WHAT NEEDS TO BE DONE
The result should be every line in the data below that carries the string "bufs".
**** DATA FOR ANALYSIS ****
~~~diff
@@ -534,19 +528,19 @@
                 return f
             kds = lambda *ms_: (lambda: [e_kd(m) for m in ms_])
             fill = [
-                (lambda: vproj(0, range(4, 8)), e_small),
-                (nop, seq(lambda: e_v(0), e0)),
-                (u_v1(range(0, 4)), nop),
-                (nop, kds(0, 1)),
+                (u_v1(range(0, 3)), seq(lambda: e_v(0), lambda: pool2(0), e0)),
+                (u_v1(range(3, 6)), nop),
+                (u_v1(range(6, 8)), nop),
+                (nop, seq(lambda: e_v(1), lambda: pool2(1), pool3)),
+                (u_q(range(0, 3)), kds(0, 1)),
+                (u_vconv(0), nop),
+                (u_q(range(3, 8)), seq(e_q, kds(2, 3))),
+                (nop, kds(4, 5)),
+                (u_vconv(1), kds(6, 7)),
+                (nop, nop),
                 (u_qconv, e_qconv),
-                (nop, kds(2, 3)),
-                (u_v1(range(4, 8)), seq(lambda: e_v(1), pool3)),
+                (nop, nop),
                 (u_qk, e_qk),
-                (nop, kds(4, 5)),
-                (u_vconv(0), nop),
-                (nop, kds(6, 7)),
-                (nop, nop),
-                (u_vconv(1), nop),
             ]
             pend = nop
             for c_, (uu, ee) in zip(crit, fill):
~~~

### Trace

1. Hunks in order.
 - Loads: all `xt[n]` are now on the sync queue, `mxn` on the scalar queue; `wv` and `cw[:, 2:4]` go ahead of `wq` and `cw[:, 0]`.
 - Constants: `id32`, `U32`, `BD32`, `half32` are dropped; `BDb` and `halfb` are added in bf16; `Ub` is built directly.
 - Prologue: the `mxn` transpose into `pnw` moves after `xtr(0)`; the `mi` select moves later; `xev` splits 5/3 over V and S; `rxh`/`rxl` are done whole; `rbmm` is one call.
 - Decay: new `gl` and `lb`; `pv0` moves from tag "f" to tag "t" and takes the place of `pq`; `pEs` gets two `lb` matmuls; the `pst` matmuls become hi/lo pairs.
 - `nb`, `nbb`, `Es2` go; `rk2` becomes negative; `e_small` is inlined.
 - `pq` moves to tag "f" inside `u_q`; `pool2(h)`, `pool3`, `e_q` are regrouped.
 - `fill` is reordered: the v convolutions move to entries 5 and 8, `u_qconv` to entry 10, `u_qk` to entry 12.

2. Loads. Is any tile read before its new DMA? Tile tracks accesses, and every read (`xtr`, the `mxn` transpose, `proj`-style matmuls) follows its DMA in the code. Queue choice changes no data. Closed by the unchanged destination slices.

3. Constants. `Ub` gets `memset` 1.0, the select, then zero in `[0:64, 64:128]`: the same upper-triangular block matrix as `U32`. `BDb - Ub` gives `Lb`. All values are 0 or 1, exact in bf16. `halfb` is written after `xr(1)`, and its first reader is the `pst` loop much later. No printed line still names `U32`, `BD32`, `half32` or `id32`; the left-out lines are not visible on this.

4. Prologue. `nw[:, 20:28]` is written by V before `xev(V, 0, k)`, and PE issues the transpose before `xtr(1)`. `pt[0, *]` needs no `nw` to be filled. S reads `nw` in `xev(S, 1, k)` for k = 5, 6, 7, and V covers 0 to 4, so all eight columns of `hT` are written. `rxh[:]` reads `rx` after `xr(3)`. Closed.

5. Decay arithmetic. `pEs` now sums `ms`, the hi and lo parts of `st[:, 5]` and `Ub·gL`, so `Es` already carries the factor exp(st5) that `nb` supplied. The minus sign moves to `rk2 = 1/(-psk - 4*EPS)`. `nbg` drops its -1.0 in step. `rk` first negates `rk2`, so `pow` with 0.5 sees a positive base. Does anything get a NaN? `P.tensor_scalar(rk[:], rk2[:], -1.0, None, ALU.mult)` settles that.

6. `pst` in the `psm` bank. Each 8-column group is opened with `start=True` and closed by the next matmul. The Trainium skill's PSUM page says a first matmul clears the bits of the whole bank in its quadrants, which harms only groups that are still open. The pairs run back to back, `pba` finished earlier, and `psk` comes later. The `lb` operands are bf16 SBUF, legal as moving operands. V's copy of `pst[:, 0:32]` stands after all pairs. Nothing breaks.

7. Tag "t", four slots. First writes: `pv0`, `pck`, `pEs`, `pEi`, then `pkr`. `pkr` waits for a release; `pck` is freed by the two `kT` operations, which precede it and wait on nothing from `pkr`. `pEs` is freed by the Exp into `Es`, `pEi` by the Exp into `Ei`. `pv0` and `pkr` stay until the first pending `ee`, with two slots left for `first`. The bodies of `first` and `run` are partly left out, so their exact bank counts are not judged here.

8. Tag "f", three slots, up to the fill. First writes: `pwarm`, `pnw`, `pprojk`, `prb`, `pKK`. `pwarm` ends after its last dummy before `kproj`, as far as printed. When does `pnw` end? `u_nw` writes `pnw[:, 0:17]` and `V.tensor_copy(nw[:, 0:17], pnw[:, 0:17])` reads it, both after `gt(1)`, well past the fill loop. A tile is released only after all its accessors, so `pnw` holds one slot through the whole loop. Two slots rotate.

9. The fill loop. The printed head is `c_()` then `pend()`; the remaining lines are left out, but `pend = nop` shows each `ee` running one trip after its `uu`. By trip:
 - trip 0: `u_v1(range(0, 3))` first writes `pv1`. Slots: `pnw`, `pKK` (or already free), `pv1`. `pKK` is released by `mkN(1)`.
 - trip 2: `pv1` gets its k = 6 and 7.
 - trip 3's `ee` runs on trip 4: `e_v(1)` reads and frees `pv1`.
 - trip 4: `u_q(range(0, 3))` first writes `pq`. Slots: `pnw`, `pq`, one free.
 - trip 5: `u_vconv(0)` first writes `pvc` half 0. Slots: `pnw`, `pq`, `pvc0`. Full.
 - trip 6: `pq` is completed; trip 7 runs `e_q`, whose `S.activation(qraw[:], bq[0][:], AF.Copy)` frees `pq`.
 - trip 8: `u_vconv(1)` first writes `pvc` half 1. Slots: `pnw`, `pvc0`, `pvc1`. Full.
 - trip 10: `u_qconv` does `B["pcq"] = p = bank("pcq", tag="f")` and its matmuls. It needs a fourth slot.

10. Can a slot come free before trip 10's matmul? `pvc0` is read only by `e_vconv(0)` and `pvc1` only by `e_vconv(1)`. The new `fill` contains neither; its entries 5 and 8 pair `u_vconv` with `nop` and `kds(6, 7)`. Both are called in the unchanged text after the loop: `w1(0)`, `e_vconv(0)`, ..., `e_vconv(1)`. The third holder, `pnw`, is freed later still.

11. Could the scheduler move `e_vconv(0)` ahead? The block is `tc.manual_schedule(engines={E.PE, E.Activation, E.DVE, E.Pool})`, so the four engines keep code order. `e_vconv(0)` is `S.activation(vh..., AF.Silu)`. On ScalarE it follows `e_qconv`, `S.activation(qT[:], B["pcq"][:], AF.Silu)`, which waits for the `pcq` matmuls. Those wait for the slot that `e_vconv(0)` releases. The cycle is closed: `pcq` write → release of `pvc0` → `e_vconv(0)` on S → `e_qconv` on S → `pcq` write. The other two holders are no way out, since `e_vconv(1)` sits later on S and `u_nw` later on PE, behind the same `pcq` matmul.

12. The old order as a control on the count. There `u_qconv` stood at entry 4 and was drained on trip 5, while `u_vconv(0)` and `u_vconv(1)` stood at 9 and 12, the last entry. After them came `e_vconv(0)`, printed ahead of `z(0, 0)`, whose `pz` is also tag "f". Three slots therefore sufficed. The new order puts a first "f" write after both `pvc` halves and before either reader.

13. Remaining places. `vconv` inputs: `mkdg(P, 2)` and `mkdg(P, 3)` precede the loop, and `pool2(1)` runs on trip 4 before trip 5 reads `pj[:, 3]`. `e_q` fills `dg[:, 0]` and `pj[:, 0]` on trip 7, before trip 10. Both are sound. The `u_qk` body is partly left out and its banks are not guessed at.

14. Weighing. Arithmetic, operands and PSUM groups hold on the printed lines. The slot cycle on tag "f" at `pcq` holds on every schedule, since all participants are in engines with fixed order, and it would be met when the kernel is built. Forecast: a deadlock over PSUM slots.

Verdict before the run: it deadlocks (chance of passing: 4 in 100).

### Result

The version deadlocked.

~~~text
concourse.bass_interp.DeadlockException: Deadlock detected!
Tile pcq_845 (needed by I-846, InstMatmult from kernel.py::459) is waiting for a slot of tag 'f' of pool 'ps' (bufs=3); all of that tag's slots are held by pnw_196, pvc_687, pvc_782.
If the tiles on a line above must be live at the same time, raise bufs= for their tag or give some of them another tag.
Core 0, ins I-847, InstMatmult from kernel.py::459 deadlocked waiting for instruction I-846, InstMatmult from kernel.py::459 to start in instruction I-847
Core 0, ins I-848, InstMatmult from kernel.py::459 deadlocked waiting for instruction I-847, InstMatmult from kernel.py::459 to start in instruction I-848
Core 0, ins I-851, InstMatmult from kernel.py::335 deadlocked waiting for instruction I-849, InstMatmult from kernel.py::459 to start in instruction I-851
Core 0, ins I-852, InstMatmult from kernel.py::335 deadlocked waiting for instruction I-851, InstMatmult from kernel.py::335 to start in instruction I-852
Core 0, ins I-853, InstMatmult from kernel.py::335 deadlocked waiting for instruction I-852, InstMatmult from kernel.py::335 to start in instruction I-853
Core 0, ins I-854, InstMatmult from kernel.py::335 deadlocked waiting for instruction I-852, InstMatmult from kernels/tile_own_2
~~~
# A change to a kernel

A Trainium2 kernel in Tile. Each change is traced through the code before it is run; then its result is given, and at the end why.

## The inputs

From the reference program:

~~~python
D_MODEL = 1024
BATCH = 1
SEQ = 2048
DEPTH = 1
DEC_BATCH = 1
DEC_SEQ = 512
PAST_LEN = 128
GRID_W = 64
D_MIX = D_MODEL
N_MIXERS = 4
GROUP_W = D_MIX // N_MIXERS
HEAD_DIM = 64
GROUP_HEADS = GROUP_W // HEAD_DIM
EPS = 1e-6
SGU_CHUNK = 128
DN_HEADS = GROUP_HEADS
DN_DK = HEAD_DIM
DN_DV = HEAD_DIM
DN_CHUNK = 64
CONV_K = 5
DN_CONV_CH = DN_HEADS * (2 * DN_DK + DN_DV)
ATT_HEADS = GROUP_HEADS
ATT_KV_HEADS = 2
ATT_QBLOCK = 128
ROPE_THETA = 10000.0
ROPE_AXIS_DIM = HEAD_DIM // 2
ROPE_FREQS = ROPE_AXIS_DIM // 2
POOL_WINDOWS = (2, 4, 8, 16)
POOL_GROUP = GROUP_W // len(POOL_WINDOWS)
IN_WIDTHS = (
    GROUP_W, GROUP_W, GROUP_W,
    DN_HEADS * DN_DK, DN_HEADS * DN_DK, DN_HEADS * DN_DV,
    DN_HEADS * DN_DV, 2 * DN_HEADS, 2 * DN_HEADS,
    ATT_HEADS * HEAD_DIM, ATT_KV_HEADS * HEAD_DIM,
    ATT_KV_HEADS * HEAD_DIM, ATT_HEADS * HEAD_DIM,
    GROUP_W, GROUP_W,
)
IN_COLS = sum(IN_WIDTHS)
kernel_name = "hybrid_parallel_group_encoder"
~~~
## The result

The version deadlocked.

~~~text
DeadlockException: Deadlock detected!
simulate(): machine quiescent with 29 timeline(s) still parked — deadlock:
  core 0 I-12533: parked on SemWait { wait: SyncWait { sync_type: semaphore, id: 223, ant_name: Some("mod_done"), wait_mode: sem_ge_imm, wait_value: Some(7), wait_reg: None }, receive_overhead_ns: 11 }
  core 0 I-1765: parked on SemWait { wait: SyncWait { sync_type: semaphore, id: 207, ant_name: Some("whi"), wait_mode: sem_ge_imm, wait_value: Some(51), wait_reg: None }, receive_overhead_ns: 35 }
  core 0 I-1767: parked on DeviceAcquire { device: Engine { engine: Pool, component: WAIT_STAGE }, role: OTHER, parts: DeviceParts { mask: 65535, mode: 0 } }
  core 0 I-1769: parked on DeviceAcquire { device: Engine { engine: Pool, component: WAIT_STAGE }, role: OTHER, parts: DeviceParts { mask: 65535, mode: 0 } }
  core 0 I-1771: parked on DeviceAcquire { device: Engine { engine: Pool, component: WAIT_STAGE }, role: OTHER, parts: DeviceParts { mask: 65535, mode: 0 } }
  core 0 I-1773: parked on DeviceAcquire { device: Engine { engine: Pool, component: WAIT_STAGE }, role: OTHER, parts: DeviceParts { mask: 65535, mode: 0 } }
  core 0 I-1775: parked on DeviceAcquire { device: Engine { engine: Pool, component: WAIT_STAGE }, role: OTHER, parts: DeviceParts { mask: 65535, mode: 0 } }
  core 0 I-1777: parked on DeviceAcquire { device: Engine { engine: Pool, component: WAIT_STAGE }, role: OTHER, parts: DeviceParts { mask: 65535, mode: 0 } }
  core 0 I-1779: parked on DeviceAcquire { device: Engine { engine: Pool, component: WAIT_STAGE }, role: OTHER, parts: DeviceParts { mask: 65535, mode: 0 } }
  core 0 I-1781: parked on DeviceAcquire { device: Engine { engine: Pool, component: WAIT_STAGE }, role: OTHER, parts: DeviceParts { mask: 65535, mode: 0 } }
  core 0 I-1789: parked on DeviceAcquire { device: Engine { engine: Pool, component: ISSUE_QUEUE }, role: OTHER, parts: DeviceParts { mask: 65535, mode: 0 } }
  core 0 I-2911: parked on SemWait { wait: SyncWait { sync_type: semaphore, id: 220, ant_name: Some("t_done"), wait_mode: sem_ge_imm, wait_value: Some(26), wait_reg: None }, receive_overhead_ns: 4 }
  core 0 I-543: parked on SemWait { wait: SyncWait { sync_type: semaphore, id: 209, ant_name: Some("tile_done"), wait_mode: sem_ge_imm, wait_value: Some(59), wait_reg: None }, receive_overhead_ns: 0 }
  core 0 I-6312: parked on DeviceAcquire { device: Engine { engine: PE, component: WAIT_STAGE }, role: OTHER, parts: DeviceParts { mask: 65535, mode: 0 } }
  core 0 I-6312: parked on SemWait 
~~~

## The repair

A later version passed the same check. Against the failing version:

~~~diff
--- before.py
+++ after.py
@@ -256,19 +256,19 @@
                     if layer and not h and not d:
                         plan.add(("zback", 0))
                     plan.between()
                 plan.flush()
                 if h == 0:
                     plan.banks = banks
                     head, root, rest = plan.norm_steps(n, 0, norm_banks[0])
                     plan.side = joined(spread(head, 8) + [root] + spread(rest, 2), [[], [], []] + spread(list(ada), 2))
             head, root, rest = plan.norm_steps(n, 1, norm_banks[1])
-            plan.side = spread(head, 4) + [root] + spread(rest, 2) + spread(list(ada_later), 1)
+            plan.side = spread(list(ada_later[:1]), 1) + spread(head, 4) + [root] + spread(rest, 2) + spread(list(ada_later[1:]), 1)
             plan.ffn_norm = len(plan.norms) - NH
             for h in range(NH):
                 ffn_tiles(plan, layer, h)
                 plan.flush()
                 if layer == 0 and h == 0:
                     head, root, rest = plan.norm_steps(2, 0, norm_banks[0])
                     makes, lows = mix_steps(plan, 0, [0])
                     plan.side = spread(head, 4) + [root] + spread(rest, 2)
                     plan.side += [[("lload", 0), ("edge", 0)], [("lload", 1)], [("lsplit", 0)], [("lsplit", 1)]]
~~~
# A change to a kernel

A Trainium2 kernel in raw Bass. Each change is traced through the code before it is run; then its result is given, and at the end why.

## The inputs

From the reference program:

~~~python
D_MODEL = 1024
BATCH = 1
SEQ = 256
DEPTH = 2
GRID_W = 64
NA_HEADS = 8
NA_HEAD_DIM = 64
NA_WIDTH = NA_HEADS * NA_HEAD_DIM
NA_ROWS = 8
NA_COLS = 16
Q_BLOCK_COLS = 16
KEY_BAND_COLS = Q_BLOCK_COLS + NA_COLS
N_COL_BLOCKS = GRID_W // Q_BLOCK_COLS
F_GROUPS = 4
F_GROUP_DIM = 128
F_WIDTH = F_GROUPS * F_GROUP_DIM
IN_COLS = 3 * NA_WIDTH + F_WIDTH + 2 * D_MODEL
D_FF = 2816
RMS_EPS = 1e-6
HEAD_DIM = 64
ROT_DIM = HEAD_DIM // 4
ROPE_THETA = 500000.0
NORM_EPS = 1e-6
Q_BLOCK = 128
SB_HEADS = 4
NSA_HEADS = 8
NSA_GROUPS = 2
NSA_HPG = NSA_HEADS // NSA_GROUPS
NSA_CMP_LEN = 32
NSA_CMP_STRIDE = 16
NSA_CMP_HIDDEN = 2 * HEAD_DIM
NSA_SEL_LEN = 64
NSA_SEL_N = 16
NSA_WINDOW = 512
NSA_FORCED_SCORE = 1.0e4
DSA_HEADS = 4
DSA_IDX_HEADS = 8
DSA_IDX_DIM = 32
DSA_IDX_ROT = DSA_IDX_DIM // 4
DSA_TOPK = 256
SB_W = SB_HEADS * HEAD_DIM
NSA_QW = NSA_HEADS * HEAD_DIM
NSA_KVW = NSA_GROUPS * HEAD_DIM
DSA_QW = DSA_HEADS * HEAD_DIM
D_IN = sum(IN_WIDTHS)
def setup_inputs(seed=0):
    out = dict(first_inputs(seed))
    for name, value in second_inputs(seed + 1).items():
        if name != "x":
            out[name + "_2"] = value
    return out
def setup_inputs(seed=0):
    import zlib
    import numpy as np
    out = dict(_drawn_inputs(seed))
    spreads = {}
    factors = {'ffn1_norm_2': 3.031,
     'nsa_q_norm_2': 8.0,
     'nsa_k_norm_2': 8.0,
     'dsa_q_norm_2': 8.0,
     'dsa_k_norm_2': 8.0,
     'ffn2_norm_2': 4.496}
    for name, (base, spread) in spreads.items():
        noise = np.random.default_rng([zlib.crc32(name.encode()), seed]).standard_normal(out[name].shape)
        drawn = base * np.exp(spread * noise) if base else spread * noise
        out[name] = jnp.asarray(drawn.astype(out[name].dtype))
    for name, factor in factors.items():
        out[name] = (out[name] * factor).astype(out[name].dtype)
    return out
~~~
****
WRITTEN SOLUTION
Tile pcq_845 (needed by I-846, InstMatmult from kernel.py::459) is waiting for a slot of tag 'f' of pool 'ps' (bufs=3); all of that tag's slots are held by pnw_196, pvc_687, pvc_782.
If the tiles on a line above must be live at the same time, raise bufs= for their tag or give some of them another tag.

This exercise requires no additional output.